Task details
Return exactly the lines that run from the one with "Steps 2 and" to the last line of the entries below, both included, and nothing else.
※
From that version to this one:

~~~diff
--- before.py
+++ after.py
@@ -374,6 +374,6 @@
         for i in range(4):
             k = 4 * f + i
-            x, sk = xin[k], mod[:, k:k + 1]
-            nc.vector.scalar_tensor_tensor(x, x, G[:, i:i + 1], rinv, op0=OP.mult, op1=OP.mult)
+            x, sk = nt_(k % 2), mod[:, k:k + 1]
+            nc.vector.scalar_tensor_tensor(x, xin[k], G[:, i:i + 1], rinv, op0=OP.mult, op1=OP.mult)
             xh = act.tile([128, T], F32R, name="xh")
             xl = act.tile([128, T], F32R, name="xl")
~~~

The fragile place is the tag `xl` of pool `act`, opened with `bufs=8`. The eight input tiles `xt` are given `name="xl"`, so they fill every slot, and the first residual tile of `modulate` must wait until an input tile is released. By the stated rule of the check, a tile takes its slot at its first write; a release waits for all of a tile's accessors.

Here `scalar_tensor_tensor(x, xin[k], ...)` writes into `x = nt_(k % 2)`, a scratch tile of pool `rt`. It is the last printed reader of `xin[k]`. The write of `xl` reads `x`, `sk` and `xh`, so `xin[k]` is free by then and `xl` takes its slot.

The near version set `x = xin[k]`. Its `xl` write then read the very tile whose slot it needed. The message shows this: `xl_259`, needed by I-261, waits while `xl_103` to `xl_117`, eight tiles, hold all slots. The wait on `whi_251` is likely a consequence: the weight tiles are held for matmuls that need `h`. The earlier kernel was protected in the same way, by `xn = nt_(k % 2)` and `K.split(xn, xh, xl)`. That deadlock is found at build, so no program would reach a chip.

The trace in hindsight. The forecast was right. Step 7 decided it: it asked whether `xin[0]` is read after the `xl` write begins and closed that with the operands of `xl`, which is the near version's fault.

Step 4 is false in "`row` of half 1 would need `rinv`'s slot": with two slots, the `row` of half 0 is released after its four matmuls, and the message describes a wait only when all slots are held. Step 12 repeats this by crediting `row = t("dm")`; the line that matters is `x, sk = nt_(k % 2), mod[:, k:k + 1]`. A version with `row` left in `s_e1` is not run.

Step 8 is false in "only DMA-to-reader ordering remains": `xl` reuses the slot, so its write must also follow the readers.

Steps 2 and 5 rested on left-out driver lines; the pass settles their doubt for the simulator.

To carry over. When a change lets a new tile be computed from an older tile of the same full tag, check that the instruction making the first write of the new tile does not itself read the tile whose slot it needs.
※
Answer area
Steps 2 and 5 rested on left-out driver lines; the pass settles their doubt for the simulator.

To carry over. When a change lets a new tile be computed from an older tile of the same full tag, check that the instruction making the first write of the new tile does not itself read the tile whose slot it needs.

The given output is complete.